= WORK INSTRUCTIONS =
Records appear below. Give all of them again, exactly.

= DATA LISTING =
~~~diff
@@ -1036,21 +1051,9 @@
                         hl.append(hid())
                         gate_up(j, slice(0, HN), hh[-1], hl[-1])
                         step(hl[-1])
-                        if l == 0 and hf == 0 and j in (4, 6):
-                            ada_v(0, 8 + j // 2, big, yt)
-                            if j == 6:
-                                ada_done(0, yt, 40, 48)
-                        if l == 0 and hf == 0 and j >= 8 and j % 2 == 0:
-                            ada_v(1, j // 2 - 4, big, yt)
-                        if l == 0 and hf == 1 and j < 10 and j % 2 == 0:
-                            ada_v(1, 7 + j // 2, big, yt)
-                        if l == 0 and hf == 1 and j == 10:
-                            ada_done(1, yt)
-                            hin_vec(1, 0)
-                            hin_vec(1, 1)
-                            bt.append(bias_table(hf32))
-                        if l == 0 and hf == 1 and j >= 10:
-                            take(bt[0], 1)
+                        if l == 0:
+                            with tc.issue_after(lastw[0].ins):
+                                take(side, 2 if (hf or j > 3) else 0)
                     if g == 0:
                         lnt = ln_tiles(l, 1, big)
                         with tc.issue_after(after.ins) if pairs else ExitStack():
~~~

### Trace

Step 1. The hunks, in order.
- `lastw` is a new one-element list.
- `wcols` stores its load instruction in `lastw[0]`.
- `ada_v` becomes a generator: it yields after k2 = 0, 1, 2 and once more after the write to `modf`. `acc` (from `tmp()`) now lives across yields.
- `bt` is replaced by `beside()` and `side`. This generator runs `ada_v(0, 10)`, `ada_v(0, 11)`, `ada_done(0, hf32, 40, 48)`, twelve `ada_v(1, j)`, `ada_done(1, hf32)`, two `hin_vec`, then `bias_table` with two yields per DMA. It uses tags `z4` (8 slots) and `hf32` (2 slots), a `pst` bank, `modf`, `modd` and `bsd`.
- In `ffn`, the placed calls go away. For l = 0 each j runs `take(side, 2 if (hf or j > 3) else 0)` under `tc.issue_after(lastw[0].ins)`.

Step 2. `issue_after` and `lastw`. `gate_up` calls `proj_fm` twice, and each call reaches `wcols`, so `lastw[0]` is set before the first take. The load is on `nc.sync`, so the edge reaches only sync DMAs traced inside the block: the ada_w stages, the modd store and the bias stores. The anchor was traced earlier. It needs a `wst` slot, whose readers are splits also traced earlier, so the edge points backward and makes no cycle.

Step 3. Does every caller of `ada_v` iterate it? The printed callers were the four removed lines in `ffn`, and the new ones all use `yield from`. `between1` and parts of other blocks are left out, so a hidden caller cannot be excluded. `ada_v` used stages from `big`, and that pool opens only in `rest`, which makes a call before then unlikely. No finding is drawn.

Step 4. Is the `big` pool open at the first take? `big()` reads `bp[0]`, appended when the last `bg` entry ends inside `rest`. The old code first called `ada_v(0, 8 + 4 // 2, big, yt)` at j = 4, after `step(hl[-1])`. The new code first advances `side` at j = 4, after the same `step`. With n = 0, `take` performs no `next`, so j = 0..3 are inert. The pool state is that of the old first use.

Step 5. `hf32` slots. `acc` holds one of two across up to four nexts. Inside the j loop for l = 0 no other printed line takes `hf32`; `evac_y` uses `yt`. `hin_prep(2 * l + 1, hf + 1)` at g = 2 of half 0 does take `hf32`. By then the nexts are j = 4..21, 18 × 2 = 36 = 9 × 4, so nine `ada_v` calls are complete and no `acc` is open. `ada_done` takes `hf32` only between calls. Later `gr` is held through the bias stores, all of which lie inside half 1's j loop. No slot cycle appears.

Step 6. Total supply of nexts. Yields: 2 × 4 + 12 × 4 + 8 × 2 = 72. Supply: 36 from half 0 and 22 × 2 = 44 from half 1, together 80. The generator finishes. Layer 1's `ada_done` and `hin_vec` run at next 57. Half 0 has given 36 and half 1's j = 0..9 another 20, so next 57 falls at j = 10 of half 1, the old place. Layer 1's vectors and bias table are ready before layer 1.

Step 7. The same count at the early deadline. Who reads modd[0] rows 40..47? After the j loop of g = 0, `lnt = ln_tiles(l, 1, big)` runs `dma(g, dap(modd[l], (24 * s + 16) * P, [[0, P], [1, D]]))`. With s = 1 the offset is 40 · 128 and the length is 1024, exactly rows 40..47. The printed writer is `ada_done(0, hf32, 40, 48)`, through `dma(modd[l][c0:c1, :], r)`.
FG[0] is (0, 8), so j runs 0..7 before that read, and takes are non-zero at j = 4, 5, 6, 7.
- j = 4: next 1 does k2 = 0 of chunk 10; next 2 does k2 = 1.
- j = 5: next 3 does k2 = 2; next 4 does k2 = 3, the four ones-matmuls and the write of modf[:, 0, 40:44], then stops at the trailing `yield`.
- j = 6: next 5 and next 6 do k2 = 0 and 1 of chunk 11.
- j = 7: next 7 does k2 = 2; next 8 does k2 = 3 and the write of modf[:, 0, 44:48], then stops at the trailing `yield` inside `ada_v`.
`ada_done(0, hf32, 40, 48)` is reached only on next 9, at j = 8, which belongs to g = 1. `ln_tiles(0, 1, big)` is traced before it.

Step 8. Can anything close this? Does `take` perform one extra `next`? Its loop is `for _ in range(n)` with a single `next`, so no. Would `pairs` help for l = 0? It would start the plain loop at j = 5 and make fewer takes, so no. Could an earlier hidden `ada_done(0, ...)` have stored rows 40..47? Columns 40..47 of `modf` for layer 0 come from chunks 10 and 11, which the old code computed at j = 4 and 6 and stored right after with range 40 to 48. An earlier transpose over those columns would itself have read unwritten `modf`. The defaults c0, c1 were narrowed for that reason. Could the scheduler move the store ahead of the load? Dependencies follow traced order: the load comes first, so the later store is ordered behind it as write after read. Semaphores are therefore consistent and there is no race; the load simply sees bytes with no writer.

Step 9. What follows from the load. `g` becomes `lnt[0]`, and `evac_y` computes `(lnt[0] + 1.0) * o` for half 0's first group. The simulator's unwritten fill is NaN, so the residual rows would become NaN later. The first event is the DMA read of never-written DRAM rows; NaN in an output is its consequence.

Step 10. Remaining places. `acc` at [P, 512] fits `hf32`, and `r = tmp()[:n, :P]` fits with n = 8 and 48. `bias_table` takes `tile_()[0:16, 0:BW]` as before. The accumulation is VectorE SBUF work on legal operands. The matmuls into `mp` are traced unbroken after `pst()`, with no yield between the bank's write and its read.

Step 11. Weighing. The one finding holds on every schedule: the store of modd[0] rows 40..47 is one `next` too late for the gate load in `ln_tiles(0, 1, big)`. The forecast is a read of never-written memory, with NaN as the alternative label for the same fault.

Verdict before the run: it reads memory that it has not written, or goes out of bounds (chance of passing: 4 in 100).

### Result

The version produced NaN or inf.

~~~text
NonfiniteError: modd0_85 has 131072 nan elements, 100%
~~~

= TASK RESPONSE =
~~~diff
@@ -1036,21 +1051,9 @@
                         hl.append(hid())
                         gate_up(j, slice(0, HN), hh[-1], hl[-1])
                         step(hl[-1])
-                        if l == 0 and hf == 0 and j in (4, 6):
-                            ada_v(0, 8 + j // 2, big, yt)
-                            if j == 6:
-                                ada_done(0, yt, 40, 48)
-                        if l == 0 and hf == 0 and j >= 8 and j % 2 == 0:
-                            ada_v(1, j // 2 - 4, big, yt)
-                        if l == 0 and hf == 1 and j < 10 and j % 2 == 0:
-                            ada_v(1, 7 + j // 2, big, yt)
-                        if l == 0 and hf == 1 and j == 10:
-                            ada_done(1, yt)
-                            hin_vec(1, 0)
-                            hin_vec(1, 1)
-                            bt.append(bias_table(hf32))
-                        if l == 0 and hf == 1 and j >= 10:
-                            take(bt[0], 1)
+                        if l == 0:
+                            with tc.issue_after(lastw[0].ins):
+                                take(side, 2 if (hf or j > 3) else 0)
                     if g == 0:
                         lnt = ln_tiles(l, 1, big)
                         with tc.issue_after(after.ins) if pairs else ExitStack():
~~~

### Trace

Step 1. The hunks, in order.
- `lastw` is a new one-element list.
- `wcols` stores its load instruction in `lastw[0]`.
- `ada_v` becomes a generator: it yields after k2 = 0, 1, 2 and once more after the write to `modf`. `acc` (from `tmp()`) now lives across yields.
- `bt` is replaced by `beside()` and `side`. This generator runs `ada_v(0, 10)`, `ada_v(0, 11)`, `ada_done(0, hf32, 40, 48)`, twelve `ada_v(1, j)`, `ada_done(1, hf32)`, two `hin_vec`, then `bias_table` with two yields per DMA. It uses tags `z4` (8 slots) and `hf32` (2 slots), a `pst` bank, `modf`, `modd` and `bsd`.
- In `ffn`, the placed calls go away. For l = 0 each j runs `take(side, 2 if (hf or j > 3) else 0)` under `tc.issue_after(lastw[0].ins)`.

Step 2. `issue_after` and `lastw`. `gate_up` calls `proj_fm` twice, and each call reaches `wcols`, so `lastw[0]` is set before the first take. The load is on `nc.sync`, so the edge reaches only sync DMAs traced inside the block: the ada_w stages, the modd store and the bias stores. The anchor was traced earlier. It needs a `wst` slot, whose readers are splits also traced earlier, so the edge points backward and makes no cycle.

Step 3. Does every caller of `ada_v` iterate it? The printed callers were the four removed lines in `ffn`, and the new ones all use `yield from`. `between1` and parts of other blocks are left out, so a hidden caller cannot be excluded. `ada_v` used stages from `big`, and that pool opens only in `rest`, which makes a call before then unlikely. No finding is drawn.

Step 4. Is the `big` pool open at the first take? `big()` reads `bp[0]`, appended when the last `bg` entry ends inside `rest`. The old code first called `ada_v(0, 8 + 4 // 2, big, yt)` at j = 4, after `step(hl[-1])`. The new code first advances `side` at j = 4, after the same `step`. With n = 0, `take` performs no `next`, so j = 0..3 are inert. The pool state is that of the old first use.

Step 5. `hf32` slots. `acc` holds one of two across up to four nexts. Inside the j loop for l = 0 no other printed line takes `hf32`; `evac_y` uses `yt`. `hin_prep(2 * l + 1, hf + 1)` at g = 2 of half 0 does take `hf32`. By then the nexts are j = 4..21, 18 × 2 = 36 = 9 × 4, so nine `ada_v` calls are complete and no `acc` is open. `ada_done` takes `hf32` only between calls. Later `gr` is held through the bias stores, all of which lie inside half 1's j loop. No slot cycle appears.

Step 6. Total supply of nexts. Yields: 2 × 4 + 12 × 4 + 8 × 2 = 72. Supply: 36 from half 0 and 22 × 2 = 44 from half 1, together 80. The generator finishes. Layer 1's `ada_done` and `hin_vec` run at next 57. Half 0 has given 36 and half 1's j = 0..9 another 20, so next 57 falls at j = 10 of half 1, the old place. Layer 1's vectors and bias table are ready before layer 1.

Step 7. The same count at the early deadline. Who reads modd[0] rows 40..47? After the j loop of g = 0, `lnt = ln_tiles(l, 1, big)` runs `dma(g, dap(modd[l], (24 * s + 16) * P, [[0, P], [1, D]]))`. With s = 1 the offset is 40 · 128 and the length is 1024, exactly rows 40..47. The printed writer is `ada_done(0, hf32, 40, 48)`, through `dma(modd[l][c0:c1, :], r)`.
FG[0] is (0, 8), so j runs 0..7 before that read, and takes are non-zero at j = 4, 5, 6, 7.
- j = 4: next 1 does k2 = 0 of chunk 10; next 2 does k2 = 1.
- j = 5: next 3 does k2 = 2; next 4 does k2 = 3, the four ones-matmuls and the write of modf[:, 0, 40:44], then stops at the trailing `yield`.
- j = 6: next 5 and next 6 do k2 = 0 and 1 of chunk 11.
- j = 7: next 7 does k2 = 2; next 8 does k2 = 3 and the write of modf[:, 0, 44:48], then stops at the trailing `yield` inside `ada_v`.
`ada_done(0, hf32, 40, 48)` is reached only on next 9, at j = 8, which belongs to g = 1. `ln_tiles(0, 1, big)` is traced before it.

Step 8. Can anything close this? Does `take` perform one extra `next`? Its loop is `for _ in range(n)` with a single `next`, so no. Would `pairs` help for l = 0? It would start the plain loop at j = 5 and make fewer takes, so no. Could an earlier hidden `ada_done(0, ...)` have stored rows 40..47? Columns 40..47 of `modf` for layer 0 come from chunks 10 and 11, which the old code computed at j = 4 and 6 and stored right after with range 40 to 48. An earlier transpose over those columns would itself have read unwritten `modf`. The defaults c0, c1 were narrowed for that reason. Could the scheduler move the store ahead of the load? Dependencies follow traced order: the load comes first, so the later store is ordered behind it as write after read. Semaphores are therefore consistent and there is no race; the load simply sees bytes with no writer.

Step 9. What follows from the load. `g` becomes `lnt[0]`, and `evac_y` computes `(lnt[0] + 1.0) * o` for half 0's first group. The simulator's unwritten fill is NaN, so the residual rows would become NaN later. The first event is the DMA read of never-written DRAM rows; NaN in an output is its consequence.

Step 10. Remaining places. `acc` at [P, 512] fits `hf32`, and `r = tmp()[:n, :P]` fits with n = 8 and 48. `bias_table` takes `tile_()[0:16, 0:BW]` as before. The accumulation is VectorE SBUF work on legal operands. The matmuls into `mp` are traced unbroken after `pst()`, with no yield between the bank's write and its read.

Step 11. Weighing. The one finding holds on every schedule: the store of modd[0] rows 40..47 is one `next` too late for the gate load in `ln_tiles(0, 1, big)`. The forecast is a read of never-written memory, with NaN as the alternative label for the same fault.

Verdict before the run: it reads memory that it has not written, or goes out of bounds (chance of passing: 4 in 100).

### Result

The version produced NaN or inf.

~~~text
NonfiniteError: modd0_85 has 131072 nan elements, 100%
~~~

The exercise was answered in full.